### What is being asked
Only one stretch of the data below is wanted: the lines from the one with "The version was refused by the build." through the one with "line 1562, in", repeated exactly.

### Record set
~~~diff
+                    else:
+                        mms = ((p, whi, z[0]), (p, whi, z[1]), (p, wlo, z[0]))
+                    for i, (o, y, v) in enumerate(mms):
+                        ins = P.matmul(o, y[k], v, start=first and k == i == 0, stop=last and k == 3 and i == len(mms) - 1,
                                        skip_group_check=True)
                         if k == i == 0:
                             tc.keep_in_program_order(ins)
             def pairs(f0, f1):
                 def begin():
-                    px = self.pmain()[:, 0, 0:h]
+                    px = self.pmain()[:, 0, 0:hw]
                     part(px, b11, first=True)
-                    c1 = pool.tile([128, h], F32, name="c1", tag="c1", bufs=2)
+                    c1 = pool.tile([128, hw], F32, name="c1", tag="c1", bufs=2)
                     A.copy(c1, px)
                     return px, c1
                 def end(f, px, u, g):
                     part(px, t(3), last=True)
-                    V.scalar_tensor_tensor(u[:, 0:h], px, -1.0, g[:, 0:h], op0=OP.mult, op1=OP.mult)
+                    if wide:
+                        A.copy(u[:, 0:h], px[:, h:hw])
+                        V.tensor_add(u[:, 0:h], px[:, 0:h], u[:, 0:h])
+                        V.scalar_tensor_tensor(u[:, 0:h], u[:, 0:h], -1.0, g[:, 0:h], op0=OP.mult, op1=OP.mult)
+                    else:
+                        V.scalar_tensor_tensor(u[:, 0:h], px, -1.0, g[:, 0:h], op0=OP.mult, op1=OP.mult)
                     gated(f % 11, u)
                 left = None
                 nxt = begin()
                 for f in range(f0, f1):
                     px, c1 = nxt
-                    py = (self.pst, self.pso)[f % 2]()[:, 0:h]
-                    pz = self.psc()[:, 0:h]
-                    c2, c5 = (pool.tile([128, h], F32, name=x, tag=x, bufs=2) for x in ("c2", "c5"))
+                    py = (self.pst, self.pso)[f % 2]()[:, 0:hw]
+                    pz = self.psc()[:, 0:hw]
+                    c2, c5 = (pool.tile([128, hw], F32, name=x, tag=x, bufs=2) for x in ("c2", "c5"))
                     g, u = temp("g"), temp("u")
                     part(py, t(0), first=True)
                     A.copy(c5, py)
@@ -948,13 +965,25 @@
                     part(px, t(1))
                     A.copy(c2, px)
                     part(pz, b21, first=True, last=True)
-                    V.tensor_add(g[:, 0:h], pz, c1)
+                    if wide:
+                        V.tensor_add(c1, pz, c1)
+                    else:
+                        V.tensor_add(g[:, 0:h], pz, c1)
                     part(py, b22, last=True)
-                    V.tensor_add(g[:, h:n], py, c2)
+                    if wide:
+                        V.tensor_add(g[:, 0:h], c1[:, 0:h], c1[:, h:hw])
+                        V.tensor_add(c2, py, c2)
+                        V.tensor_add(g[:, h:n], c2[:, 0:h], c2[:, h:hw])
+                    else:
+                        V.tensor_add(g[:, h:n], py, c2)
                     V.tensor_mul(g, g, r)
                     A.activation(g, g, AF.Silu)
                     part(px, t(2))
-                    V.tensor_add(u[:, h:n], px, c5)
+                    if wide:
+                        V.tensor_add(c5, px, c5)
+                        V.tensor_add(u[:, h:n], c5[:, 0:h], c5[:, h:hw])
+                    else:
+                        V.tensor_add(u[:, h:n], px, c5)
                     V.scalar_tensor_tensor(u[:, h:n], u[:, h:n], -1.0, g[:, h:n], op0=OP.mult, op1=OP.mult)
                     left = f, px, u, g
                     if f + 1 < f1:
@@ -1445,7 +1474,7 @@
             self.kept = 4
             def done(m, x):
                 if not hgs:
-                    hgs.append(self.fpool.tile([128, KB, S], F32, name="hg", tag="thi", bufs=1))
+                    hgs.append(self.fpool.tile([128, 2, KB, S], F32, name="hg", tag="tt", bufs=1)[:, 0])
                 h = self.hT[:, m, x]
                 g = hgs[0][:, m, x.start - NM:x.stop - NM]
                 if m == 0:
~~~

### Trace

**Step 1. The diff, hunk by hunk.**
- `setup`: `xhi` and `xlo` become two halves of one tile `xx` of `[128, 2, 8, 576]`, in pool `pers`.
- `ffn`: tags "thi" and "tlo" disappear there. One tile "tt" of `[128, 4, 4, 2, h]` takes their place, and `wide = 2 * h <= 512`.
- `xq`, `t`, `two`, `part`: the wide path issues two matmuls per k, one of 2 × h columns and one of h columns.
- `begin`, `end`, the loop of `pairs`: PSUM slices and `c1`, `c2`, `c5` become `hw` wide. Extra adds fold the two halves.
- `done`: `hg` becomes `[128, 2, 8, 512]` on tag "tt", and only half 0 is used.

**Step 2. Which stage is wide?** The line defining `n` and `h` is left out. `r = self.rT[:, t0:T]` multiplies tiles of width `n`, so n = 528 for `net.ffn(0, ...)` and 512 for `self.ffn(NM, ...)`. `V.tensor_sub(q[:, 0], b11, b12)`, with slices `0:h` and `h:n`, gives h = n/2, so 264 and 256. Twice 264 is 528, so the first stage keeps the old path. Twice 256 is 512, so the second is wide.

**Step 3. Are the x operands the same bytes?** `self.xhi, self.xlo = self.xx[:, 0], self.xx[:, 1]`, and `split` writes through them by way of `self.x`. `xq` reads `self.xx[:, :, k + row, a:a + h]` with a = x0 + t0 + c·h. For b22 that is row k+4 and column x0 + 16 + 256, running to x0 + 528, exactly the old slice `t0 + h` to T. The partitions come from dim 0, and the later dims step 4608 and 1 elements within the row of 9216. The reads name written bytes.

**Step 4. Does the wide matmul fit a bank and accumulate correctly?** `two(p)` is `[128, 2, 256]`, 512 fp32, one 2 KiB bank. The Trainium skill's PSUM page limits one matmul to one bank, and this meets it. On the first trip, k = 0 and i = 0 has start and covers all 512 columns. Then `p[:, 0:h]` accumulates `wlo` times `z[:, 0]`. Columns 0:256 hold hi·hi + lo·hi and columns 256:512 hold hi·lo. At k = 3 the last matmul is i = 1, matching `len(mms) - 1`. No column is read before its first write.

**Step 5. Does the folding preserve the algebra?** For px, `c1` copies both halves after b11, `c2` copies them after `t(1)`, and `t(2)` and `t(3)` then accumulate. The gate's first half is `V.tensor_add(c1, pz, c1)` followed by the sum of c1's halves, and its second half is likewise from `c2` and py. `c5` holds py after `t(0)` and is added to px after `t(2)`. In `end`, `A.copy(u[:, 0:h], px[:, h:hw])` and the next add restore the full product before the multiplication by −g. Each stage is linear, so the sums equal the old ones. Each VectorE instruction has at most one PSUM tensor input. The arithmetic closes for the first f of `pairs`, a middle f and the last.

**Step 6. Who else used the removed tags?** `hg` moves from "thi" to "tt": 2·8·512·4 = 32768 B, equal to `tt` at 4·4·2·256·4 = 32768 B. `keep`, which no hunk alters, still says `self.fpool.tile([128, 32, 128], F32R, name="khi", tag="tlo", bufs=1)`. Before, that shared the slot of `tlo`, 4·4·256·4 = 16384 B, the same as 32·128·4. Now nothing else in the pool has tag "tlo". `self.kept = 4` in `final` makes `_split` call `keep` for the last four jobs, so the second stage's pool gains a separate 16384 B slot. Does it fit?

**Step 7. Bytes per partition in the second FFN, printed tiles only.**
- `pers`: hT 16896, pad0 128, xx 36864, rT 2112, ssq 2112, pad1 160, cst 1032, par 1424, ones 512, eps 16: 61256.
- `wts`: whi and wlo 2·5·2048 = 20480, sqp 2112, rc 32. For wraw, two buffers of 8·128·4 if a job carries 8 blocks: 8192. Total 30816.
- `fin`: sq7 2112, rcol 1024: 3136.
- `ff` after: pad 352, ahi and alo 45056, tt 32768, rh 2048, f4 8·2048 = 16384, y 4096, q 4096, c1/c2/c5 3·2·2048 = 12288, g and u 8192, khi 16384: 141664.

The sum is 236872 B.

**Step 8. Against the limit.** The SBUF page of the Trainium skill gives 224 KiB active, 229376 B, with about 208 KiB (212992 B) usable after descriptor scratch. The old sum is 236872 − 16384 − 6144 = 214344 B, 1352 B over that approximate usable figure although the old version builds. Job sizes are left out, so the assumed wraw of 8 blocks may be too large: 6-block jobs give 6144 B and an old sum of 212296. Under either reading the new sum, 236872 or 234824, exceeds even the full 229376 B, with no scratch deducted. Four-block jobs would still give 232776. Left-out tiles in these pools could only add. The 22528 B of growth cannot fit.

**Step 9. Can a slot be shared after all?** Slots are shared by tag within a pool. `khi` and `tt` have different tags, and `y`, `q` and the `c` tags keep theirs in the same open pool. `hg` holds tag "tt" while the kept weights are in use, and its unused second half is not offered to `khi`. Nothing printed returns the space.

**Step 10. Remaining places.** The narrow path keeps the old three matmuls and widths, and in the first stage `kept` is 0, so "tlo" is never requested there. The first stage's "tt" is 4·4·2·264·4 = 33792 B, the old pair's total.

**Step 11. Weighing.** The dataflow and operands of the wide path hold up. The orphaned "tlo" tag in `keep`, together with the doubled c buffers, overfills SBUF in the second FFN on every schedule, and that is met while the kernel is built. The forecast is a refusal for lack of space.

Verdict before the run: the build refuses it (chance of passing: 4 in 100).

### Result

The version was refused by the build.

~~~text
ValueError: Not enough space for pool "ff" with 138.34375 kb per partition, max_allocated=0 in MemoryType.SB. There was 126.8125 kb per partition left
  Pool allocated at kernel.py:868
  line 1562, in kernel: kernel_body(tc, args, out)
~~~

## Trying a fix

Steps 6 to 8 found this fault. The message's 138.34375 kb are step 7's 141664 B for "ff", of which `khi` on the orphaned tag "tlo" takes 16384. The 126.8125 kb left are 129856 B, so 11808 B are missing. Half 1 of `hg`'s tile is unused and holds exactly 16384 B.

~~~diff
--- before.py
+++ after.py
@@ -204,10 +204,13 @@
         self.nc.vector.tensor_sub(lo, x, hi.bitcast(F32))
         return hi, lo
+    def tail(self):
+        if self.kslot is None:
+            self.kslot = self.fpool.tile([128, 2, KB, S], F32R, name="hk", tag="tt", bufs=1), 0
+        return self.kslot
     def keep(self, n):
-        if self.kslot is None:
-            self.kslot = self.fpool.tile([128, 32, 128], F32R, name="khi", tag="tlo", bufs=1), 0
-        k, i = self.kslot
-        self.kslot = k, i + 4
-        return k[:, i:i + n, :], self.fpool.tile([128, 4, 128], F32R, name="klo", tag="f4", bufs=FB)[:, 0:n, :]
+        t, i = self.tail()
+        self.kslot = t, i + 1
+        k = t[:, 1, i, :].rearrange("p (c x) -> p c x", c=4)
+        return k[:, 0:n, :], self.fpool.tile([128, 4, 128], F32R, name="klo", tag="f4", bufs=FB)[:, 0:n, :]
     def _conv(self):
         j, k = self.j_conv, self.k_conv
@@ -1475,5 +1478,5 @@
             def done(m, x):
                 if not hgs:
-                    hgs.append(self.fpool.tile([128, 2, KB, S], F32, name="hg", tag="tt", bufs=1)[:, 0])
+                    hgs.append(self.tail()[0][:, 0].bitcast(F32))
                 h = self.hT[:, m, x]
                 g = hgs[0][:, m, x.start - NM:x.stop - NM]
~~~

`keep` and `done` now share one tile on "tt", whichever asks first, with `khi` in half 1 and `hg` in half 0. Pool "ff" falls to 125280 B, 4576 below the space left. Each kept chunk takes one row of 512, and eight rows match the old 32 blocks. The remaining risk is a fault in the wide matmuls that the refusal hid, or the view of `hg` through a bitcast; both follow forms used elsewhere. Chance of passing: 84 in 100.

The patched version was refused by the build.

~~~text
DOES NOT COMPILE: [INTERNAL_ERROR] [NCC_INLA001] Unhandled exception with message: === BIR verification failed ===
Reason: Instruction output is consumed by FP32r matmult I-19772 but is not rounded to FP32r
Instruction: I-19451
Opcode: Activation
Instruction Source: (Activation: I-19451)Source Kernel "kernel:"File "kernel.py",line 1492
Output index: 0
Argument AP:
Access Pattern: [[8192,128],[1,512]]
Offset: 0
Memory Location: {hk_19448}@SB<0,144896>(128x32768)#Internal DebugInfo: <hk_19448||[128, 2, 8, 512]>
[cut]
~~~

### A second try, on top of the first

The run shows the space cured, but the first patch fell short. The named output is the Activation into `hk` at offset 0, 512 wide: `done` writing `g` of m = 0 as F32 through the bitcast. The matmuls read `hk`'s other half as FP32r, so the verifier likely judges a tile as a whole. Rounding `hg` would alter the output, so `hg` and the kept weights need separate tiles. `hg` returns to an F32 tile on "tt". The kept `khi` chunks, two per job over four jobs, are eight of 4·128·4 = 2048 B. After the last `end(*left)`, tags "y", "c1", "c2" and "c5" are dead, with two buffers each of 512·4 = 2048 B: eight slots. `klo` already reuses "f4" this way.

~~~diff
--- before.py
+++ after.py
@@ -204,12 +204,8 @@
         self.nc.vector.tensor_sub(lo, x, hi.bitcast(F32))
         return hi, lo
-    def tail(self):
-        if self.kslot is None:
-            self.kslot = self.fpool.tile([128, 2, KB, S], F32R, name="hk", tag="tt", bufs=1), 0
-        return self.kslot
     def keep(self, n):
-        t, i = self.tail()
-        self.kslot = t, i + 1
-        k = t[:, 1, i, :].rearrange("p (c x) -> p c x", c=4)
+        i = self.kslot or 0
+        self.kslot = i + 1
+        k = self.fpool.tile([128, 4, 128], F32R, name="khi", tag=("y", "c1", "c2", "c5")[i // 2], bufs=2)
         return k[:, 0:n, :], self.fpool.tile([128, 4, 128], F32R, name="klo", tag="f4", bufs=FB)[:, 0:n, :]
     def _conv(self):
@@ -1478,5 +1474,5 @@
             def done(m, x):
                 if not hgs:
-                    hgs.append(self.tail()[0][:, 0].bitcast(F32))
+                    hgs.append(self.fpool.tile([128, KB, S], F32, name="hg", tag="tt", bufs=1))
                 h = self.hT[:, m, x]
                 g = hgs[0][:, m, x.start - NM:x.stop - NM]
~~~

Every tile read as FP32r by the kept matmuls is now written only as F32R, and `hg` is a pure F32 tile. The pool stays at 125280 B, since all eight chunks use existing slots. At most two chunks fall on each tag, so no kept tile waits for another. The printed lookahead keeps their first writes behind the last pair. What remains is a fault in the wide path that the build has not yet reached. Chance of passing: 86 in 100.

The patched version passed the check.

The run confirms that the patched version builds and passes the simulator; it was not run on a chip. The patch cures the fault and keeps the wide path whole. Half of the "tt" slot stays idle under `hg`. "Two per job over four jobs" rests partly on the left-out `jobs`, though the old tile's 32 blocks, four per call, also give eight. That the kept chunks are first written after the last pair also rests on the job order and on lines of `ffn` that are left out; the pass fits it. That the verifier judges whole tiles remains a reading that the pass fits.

### Answer
The version was refused by the build.

~~~text
ValueError: Not enough space for pool "ff" with 138.34375 kb per partition, max_allocated=0 in MemoryType.SB. There was 126.8125 kb per partition left
  Pool allocated at kernel.py:868
  line 1562, in kernel: kernel_body(tc, args, out)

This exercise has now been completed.